Work required >>
In the data below, find the line containing "When a layout", then set down that line and every later line up to and including the line containing "- Weight loads", exactly.

Data supplied >>
--------------------
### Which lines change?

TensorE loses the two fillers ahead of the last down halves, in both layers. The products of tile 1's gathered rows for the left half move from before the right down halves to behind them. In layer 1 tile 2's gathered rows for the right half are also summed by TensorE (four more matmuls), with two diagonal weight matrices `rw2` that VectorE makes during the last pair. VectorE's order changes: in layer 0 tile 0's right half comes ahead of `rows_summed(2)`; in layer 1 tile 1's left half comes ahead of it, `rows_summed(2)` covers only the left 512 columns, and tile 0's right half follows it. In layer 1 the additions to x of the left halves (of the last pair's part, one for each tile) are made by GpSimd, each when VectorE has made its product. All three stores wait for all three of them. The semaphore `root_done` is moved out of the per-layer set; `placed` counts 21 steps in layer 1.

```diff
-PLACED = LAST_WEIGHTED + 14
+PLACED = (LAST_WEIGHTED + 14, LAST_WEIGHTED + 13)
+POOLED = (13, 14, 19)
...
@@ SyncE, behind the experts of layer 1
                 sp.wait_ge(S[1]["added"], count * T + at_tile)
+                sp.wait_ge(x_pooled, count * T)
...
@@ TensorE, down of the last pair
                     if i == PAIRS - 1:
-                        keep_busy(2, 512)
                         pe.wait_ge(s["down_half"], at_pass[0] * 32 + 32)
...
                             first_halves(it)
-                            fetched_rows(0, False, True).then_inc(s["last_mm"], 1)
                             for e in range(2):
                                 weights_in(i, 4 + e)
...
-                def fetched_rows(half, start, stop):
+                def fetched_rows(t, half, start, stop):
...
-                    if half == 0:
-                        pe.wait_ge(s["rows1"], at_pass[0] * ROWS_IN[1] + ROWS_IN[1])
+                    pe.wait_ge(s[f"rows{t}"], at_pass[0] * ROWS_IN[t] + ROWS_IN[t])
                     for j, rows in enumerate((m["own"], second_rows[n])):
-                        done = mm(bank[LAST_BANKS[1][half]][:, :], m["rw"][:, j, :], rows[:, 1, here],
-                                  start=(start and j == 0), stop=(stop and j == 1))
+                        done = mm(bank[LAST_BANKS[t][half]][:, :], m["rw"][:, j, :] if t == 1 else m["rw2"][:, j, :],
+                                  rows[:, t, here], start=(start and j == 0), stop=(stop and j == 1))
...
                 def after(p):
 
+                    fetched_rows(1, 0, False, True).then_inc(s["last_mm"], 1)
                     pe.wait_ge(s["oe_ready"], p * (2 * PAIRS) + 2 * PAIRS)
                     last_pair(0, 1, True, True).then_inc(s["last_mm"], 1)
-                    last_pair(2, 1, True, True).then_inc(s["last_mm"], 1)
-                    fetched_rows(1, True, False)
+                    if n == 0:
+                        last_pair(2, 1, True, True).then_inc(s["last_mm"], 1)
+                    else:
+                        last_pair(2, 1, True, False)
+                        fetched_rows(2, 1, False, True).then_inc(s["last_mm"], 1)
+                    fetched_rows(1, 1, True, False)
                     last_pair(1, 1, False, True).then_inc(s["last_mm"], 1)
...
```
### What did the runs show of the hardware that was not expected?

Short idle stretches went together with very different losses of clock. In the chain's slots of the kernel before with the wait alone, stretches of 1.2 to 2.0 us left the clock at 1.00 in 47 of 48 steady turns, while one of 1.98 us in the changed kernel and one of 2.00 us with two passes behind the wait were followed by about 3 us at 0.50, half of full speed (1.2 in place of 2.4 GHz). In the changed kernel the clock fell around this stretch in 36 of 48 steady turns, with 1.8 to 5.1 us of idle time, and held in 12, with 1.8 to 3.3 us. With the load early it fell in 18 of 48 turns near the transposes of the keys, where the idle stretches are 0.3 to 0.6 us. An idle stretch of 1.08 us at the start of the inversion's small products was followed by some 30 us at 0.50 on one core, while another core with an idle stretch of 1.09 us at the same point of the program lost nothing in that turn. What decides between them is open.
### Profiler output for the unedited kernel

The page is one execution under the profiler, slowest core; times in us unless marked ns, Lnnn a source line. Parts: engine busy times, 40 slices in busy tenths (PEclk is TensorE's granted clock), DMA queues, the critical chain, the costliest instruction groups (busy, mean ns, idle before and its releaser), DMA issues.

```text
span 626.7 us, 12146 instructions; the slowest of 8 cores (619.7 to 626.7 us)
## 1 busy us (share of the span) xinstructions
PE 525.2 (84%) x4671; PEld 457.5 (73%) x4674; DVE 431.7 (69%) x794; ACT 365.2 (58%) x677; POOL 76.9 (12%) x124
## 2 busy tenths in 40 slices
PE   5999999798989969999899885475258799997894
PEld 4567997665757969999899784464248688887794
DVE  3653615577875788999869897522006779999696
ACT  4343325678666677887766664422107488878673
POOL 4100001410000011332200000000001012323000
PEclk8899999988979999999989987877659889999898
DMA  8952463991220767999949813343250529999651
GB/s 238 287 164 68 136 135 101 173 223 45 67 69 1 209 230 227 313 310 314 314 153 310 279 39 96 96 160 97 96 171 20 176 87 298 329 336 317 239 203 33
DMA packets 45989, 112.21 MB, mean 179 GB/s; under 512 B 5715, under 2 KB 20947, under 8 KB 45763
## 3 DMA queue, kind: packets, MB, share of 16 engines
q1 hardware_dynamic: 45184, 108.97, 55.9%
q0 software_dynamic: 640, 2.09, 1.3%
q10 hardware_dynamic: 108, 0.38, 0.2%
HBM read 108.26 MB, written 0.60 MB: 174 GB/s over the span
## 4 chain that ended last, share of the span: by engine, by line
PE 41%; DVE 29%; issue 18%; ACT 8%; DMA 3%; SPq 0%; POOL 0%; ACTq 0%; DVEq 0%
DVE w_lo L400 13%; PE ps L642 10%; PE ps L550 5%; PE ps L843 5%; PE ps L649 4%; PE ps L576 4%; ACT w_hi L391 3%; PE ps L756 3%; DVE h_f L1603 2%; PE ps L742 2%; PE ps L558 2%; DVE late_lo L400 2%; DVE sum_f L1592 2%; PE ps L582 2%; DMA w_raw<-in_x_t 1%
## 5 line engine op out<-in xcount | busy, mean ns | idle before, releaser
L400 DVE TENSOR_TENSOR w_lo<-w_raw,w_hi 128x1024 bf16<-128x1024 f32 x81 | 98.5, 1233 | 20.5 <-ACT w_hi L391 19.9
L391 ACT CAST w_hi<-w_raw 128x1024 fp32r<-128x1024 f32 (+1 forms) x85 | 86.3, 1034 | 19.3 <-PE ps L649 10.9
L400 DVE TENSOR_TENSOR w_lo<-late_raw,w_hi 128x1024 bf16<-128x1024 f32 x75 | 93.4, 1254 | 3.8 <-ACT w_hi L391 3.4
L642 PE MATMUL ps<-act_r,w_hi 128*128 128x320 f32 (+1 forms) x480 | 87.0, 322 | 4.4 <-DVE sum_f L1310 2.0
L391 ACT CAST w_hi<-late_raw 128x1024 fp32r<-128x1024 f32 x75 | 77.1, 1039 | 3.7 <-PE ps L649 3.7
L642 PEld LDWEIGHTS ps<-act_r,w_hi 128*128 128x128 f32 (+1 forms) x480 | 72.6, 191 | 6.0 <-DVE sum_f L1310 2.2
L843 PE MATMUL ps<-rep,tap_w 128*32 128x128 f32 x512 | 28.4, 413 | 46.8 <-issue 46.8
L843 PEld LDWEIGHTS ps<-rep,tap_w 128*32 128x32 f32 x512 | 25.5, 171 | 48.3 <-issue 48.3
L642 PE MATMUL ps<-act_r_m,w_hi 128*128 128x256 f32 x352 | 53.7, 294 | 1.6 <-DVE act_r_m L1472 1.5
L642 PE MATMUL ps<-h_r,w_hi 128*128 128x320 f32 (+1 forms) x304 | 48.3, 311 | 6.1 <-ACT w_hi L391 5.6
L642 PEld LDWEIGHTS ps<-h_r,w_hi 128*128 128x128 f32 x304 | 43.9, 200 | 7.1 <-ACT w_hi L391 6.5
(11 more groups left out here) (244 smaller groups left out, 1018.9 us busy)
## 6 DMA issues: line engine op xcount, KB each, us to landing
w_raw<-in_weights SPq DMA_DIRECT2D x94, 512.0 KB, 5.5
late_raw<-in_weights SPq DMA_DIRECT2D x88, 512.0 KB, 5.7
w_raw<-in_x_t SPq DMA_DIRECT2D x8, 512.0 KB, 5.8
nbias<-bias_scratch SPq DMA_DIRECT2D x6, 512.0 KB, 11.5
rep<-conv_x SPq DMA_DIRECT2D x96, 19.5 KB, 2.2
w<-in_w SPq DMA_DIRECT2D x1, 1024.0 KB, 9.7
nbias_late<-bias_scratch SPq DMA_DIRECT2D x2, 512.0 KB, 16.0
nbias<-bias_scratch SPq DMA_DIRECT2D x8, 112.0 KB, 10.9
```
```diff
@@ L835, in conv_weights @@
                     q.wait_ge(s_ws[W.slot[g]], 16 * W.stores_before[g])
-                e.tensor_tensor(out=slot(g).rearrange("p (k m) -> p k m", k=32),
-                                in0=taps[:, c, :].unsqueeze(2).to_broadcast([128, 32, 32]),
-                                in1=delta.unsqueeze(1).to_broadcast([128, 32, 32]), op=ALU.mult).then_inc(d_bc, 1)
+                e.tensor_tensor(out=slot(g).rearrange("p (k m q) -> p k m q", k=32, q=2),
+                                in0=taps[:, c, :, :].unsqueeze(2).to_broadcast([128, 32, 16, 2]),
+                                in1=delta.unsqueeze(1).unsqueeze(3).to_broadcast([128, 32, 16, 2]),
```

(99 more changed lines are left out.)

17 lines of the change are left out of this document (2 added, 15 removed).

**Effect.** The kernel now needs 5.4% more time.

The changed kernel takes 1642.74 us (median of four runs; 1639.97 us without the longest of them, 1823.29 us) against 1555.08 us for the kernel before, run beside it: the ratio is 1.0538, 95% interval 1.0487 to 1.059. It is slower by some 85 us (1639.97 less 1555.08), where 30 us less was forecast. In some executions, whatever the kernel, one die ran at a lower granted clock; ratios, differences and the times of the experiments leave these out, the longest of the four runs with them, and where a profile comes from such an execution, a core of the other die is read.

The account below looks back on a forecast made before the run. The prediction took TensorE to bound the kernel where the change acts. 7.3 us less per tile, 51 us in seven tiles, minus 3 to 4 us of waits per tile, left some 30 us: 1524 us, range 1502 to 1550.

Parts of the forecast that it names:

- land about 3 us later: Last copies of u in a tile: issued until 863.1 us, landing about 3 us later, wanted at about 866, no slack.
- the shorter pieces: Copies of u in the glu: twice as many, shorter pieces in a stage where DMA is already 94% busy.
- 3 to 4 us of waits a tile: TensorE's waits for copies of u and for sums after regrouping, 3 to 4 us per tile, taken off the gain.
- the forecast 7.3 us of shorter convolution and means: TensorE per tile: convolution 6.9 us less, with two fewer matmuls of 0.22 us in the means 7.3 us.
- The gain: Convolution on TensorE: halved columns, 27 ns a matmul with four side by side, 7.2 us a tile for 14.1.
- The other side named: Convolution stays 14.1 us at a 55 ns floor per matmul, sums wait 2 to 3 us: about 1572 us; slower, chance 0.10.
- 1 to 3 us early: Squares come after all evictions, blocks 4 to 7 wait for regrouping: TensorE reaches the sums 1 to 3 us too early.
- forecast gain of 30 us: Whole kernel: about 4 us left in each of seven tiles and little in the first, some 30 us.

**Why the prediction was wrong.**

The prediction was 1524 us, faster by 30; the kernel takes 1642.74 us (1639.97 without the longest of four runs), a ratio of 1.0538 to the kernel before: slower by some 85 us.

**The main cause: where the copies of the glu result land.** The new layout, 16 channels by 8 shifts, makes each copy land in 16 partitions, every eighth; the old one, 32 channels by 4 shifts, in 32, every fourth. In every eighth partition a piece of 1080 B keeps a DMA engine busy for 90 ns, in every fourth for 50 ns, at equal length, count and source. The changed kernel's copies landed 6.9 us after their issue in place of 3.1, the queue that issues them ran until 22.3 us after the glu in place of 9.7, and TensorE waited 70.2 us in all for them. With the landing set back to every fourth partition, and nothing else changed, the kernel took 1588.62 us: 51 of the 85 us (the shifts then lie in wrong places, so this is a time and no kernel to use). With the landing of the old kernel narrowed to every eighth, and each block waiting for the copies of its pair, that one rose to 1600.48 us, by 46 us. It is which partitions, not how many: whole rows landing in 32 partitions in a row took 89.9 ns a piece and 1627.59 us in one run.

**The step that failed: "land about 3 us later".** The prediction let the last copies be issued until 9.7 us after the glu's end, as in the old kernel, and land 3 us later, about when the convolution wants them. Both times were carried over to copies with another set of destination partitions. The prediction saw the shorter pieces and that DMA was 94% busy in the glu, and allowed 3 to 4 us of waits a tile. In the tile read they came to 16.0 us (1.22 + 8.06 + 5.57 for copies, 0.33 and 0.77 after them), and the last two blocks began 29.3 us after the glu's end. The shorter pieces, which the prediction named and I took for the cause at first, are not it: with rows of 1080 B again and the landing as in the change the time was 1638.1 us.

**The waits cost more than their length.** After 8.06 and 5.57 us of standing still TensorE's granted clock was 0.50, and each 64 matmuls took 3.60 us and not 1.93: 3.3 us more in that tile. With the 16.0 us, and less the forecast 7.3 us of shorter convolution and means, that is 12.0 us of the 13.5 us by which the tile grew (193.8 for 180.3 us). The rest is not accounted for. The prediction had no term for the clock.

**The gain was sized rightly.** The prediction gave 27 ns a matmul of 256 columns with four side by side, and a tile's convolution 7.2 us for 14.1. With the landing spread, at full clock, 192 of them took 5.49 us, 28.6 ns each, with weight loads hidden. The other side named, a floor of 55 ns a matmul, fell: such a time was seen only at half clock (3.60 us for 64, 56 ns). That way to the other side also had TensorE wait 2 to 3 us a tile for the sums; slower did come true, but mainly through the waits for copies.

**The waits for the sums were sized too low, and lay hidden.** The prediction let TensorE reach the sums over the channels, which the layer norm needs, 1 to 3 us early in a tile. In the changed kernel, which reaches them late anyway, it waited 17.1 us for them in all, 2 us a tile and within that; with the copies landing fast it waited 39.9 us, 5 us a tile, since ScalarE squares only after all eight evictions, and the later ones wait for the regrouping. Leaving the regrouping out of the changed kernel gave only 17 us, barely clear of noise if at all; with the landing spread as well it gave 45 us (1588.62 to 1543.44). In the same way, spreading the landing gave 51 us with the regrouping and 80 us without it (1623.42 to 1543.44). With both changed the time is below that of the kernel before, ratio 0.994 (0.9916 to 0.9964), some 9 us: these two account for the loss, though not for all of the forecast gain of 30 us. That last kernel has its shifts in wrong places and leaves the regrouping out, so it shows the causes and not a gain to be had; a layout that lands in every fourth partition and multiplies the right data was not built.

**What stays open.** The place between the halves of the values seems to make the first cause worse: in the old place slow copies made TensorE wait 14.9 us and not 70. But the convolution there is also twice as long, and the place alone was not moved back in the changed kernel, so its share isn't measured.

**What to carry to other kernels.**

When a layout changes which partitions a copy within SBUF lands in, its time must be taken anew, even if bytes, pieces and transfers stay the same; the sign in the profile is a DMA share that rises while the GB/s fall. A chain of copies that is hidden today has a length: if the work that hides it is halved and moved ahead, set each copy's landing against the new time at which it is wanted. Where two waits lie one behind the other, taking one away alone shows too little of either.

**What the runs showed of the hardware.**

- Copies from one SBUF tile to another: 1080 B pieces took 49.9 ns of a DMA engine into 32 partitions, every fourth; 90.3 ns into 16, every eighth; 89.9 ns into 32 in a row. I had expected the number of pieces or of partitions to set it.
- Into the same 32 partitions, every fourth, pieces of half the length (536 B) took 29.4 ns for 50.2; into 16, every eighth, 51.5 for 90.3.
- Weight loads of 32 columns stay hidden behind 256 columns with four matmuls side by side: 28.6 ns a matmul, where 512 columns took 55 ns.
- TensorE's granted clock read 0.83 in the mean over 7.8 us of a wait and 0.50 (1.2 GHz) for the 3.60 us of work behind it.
--------------------
Solved problem >>
When a layout changes which partitions a copy within SBUF lands in, its time must be taken anew, even if bytes, pieces and transfers stay the same; the sign in the profile is a DMA share that rises while the GB/s fall. A chain of copies that is hidden today has a length: if the work that hides it is halved and moved ahead, set each copy's landing against the new time at which it is wanted. Where two waits lie one behind the other, taking one away alone shows too little of either.

**What the runs showed of the hardware.**

- Copies from one SBUF tile to another: 1080 B pieces took 49.9 ns of a DMA engine into 32 partitions, every fourth; 90.3 ns into 16, every eighth; 89.9 ns into 32 in a row. I had expected the number of pieces or of partitions to set it.
- Into the same 32 partitions, every fourth, pieces of half the length (536 B) took 29.4 ns for 50.2; into 16, every eighth, 51.5 for 90.3.
- Weight loads of 32 columns stay hidden behind 256 columns with four matmuls side by side: 28.6 ns a matmul, where 512 columns took 55 ns.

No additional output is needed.